INPUT DATA:
Start of Block

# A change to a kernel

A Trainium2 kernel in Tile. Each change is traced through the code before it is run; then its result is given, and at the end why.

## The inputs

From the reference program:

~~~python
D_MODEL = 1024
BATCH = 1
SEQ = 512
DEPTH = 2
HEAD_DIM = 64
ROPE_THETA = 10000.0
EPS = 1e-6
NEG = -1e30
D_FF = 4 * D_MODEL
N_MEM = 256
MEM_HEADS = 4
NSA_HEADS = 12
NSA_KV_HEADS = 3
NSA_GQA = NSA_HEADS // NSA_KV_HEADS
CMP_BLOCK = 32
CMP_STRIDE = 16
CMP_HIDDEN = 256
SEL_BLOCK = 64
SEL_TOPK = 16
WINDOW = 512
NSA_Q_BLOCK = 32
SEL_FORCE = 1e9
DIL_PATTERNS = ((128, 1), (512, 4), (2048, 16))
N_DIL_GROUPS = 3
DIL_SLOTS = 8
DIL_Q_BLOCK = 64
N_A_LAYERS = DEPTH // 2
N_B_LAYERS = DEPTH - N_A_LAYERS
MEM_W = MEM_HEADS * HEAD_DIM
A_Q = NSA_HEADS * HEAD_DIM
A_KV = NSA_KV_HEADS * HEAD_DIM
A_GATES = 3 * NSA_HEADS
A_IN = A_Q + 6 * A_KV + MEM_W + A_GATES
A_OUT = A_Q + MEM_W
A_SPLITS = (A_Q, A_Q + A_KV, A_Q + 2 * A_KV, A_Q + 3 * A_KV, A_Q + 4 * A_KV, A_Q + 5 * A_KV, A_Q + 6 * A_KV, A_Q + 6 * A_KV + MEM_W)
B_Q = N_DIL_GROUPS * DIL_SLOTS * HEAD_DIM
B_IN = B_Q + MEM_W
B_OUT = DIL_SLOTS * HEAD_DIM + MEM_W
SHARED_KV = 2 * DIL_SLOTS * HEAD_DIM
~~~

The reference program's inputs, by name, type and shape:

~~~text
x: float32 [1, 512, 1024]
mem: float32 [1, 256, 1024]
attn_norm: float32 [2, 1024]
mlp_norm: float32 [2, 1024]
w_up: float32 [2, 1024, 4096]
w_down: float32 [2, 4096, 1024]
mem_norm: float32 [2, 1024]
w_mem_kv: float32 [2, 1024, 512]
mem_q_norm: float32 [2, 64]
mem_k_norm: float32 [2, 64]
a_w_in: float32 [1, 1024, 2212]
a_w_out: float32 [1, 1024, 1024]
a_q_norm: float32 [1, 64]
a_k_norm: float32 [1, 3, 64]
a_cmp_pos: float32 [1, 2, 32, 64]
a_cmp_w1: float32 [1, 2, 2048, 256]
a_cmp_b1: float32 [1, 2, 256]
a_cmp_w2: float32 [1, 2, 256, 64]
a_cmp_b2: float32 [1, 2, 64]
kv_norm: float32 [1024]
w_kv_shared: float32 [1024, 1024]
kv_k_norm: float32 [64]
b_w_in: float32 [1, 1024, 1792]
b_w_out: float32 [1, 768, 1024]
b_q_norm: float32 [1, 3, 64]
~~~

End of Block

ABOUT THIS EXERCISE:
Every line from the one that holds "a_cmp_pos: float32 [1, 2, 32, 64]" to the end of the data above should be given again exactly, with that line and the last one both kept.

RESULT OF THE TASK:
a_cmp_pos: float32 [1, 2, 32, 64]
a_cmp_w1: float32 [1, 2, 2048, 256]
a_cmp_b1: float32 [1, 2, 256]
a_cmp_w2: float32 [1, 2, 256, 64]
a_cmp_b2: float32 [1, 2, 64]
kv_norm: float32 [1024]
w_kv_shared: float32 [1024, 1024]
kv_k_norm: float32 [64]
b_w_in: float32 [1, 1024, 1792]
b_w_out: float32 [1, 768, 1024]
b_q_norm: float32 [1, 3, 64]
~~~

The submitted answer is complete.